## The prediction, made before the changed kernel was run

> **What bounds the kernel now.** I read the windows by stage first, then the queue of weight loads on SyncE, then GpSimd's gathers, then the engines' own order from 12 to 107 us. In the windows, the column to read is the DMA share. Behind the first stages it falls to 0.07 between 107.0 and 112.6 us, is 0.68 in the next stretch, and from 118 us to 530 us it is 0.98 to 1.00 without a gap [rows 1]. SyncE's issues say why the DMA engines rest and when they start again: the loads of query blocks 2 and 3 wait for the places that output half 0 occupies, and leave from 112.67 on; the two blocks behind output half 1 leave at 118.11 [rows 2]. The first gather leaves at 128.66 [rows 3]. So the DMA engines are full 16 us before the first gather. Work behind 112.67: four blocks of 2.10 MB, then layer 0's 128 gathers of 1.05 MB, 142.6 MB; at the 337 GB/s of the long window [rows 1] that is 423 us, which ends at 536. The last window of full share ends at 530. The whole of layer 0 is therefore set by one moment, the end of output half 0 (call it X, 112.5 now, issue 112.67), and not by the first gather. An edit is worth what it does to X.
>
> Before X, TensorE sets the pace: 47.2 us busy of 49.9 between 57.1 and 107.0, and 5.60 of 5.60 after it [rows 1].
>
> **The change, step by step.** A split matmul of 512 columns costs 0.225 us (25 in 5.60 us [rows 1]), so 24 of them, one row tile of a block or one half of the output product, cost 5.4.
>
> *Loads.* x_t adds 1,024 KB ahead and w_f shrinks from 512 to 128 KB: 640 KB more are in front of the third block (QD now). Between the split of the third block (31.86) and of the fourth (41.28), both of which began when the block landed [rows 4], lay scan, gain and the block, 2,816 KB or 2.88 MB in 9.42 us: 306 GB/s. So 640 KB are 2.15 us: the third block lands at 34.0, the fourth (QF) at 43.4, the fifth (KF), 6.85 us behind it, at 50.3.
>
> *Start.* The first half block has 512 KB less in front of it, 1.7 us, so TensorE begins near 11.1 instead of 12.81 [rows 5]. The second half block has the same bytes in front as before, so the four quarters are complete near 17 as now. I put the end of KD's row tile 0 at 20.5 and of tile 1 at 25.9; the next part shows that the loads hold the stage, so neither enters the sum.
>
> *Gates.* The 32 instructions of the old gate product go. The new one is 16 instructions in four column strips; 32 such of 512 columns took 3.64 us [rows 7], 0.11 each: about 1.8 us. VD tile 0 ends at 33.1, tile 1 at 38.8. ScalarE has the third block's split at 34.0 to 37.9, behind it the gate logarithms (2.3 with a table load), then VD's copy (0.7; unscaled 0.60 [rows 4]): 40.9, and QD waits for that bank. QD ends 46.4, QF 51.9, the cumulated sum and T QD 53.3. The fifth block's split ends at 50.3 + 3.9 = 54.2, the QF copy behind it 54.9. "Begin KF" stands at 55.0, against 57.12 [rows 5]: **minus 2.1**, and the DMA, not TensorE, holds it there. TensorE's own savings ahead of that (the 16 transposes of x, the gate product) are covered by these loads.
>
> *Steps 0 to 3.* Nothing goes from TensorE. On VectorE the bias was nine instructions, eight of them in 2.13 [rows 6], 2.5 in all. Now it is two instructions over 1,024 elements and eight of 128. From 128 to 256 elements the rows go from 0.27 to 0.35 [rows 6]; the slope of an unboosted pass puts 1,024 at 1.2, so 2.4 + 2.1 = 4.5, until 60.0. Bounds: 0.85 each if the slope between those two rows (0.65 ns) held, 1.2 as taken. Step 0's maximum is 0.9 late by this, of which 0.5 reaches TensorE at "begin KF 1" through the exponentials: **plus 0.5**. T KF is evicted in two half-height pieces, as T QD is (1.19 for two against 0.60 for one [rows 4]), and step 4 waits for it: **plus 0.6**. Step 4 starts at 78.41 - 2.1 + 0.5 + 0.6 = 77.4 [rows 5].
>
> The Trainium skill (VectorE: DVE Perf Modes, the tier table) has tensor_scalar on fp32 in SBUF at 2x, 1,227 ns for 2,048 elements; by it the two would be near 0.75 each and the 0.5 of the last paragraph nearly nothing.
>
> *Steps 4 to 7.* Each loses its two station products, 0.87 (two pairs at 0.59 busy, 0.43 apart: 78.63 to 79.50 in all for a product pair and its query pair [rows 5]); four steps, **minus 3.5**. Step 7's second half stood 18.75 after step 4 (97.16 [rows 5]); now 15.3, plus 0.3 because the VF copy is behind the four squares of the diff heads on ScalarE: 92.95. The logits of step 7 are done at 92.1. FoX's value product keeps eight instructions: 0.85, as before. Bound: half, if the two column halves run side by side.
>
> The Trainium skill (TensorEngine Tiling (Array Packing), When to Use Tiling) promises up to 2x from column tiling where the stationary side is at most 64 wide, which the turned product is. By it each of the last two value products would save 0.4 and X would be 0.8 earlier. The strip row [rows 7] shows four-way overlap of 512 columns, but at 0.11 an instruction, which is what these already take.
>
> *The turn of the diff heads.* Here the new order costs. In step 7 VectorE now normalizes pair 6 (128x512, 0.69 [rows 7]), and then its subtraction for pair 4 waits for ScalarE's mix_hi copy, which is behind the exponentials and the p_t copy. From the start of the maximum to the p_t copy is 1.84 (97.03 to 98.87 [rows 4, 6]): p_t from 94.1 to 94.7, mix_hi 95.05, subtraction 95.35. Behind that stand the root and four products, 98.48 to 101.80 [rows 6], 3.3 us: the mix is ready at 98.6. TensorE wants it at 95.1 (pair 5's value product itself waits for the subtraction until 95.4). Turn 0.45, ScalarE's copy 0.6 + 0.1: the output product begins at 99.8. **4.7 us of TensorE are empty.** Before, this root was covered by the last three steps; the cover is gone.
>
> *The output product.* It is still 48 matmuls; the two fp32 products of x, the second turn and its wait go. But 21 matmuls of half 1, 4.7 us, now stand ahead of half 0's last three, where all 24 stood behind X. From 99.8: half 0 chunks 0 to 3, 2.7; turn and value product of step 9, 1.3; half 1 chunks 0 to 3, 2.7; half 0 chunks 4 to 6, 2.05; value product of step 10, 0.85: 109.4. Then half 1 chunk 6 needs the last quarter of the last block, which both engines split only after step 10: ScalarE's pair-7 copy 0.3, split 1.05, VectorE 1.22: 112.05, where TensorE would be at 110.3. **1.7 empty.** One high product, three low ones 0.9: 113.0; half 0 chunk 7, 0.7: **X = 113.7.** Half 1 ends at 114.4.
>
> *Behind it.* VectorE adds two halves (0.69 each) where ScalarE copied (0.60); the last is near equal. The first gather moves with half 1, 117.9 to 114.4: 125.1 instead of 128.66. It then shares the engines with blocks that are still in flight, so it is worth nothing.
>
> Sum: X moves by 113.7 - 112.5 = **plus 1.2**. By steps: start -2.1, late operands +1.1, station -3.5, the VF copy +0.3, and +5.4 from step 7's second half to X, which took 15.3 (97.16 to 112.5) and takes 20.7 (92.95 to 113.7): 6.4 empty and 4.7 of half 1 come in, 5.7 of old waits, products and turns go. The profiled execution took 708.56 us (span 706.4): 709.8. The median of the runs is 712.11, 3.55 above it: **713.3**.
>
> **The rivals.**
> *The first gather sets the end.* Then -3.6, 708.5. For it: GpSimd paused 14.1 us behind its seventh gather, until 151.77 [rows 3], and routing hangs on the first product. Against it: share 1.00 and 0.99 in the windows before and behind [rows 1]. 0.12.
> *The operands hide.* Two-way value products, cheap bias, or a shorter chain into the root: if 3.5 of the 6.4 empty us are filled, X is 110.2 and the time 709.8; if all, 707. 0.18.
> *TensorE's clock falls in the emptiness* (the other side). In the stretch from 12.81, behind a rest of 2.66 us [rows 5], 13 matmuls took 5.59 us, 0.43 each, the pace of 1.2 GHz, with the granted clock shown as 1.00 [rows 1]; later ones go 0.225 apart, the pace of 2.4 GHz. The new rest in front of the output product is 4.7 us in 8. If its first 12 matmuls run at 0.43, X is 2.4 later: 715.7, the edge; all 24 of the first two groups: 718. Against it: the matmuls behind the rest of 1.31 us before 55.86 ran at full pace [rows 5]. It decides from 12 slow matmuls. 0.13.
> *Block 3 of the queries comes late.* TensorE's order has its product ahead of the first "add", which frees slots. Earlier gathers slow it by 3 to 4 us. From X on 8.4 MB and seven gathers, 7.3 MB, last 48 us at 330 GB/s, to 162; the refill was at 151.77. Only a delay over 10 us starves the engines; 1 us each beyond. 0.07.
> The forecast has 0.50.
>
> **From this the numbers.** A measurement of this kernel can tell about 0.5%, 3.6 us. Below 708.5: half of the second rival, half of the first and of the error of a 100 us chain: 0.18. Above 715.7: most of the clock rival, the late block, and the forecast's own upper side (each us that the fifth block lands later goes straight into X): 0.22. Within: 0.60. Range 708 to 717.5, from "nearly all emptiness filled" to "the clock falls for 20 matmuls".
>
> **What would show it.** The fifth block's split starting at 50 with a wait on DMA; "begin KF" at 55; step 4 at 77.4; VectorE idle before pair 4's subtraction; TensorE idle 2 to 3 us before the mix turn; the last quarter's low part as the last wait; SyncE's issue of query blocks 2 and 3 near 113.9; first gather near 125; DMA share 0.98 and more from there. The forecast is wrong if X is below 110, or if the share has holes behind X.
★ ★ ★ ★ ★ ★ ★
### [WHAT TO WORK ON]
Take every line above where "sets" appears and copy it.

### [TASK RESPONSE]
> Before X, TensorE sets the pace: 47.2 us busy of 49.9 between 57.1 and 107.0, and 5.60 of 5.60 after it [rows 1].
> *The first gather sets the end.* Then -3.6, 708.5. For it: GpSimd paused 14.1 us behind its seventh gather, until 151.77 [rows 3], and routing hangs on the first product. Against it: share 1.00 and 0.99 in the windows before and behind [rows 1]. 0.12.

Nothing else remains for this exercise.